EXERCISE OBJECTIVE
Take every line from the listing below that contains "removed".
***** TASK INPUT *****
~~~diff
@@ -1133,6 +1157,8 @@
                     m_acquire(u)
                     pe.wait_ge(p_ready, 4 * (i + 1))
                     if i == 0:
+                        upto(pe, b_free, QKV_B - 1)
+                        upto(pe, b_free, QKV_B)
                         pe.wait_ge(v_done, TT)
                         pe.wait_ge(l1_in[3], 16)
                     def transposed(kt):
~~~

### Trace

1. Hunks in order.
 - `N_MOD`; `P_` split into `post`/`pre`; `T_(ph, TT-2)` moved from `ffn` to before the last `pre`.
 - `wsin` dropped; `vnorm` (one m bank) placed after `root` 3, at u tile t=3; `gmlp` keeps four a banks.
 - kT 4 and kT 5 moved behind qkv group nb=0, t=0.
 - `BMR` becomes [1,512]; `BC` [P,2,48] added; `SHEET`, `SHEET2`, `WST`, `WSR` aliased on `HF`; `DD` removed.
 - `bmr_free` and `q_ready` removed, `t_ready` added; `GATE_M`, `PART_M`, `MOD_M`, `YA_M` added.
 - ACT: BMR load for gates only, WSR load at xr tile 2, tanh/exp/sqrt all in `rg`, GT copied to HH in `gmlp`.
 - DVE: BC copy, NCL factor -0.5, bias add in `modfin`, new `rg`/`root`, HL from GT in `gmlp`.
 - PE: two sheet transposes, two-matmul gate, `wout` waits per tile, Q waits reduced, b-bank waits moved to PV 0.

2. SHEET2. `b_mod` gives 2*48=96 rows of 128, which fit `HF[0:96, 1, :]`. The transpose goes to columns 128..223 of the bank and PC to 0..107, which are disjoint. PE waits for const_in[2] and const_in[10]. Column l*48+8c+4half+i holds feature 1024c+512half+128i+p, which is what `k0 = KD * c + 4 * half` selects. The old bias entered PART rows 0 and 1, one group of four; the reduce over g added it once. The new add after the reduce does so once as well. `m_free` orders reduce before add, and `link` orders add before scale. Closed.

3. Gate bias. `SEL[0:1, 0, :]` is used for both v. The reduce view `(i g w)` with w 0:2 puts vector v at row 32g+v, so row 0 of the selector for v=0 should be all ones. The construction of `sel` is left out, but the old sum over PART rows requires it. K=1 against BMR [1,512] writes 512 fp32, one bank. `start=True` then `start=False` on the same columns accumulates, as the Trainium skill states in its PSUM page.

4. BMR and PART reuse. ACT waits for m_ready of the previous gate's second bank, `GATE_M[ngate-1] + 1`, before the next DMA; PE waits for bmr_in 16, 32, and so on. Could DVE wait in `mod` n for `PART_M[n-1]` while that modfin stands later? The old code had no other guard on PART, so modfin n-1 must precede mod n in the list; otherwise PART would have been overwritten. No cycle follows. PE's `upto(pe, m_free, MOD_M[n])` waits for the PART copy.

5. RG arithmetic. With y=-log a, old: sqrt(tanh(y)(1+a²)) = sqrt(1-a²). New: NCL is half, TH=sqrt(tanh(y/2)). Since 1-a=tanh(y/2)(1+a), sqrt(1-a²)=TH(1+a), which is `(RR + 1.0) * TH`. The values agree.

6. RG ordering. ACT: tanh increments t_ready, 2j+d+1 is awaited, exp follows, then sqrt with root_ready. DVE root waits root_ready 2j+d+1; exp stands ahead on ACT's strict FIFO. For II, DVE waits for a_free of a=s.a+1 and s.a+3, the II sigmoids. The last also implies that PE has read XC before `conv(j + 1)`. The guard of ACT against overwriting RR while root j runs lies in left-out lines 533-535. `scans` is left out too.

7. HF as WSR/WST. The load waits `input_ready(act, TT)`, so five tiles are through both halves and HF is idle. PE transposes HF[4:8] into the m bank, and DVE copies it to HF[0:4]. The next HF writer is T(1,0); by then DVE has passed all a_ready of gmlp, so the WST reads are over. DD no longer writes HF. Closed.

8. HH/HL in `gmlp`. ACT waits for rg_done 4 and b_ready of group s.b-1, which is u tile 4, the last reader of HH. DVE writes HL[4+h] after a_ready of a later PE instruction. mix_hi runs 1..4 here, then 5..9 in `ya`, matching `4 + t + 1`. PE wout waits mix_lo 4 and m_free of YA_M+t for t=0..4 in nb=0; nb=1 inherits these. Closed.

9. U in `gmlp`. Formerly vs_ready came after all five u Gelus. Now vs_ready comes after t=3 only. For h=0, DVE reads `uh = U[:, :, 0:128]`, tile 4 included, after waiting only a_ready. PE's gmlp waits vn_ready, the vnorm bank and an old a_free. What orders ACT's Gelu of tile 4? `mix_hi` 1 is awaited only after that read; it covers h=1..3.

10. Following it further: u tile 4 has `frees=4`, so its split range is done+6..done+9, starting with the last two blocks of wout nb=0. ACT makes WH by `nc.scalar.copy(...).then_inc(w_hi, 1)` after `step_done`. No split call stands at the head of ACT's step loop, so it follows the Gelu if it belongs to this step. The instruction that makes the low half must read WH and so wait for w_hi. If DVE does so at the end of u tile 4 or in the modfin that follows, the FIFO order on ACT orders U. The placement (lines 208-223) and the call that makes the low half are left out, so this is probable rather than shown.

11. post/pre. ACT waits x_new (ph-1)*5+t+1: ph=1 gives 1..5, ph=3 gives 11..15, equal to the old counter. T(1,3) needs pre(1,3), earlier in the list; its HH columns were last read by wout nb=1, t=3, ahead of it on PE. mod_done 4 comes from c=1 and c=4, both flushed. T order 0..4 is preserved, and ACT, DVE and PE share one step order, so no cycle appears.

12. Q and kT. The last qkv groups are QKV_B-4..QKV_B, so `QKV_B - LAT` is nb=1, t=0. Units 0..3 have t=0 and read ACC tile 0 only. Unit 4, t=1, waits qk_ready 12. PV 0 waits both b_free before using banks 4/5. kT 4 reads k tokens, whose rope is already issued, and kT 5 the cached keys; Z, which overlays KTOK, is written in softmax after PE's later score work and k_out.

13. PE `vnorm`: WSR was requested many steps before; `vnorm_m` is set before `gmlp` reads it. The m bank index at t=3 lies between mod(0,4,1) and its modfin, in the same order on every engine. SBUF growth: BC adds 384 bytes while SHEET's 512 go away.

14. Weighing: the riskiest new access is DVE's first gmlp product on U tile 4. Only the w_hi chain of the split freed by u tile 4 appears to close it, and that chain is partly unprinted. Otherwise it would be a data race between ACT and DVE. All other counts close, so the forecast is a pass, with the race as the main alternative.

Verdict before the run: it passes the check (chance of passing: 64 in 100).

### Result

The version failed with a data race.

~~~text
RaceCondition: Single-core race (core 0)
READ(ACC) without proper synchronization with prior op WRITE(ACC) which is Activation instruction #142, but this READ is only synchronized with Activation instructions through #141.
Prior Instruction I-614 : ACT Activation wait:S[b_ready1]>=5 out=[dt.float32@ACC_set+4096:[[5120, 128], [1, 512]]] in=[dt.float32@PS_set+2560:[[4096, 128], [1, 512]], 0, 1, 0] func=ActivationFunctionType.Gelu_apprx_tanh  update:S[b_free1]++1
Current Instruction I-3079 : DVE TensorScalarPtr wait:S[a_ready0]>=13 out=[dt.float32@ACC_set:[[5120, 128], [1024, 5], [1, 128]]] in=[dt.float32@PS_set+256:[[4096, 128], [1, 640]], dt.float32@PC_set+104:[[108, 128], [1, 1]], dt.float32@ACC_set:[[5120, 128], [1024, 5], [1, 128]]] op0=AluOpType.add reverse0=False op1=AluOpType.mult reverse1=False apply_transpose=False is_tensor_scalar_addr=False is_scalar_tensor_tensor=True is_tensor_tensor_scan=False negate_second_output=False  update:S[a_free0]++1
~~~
*****
THE ANSWER
 - `BMR` becomes [1,512]; `BC` [P,2,48] added; `SHEET`, `SHEET2`, `WST`, `WSR` aliased on `HF`; `DD` removed.
 - `bmr_free` and `q_ready` removed, `t_ready` added; `GATE_M`, `PART_M`, `MOD_M`, `YA_M` added.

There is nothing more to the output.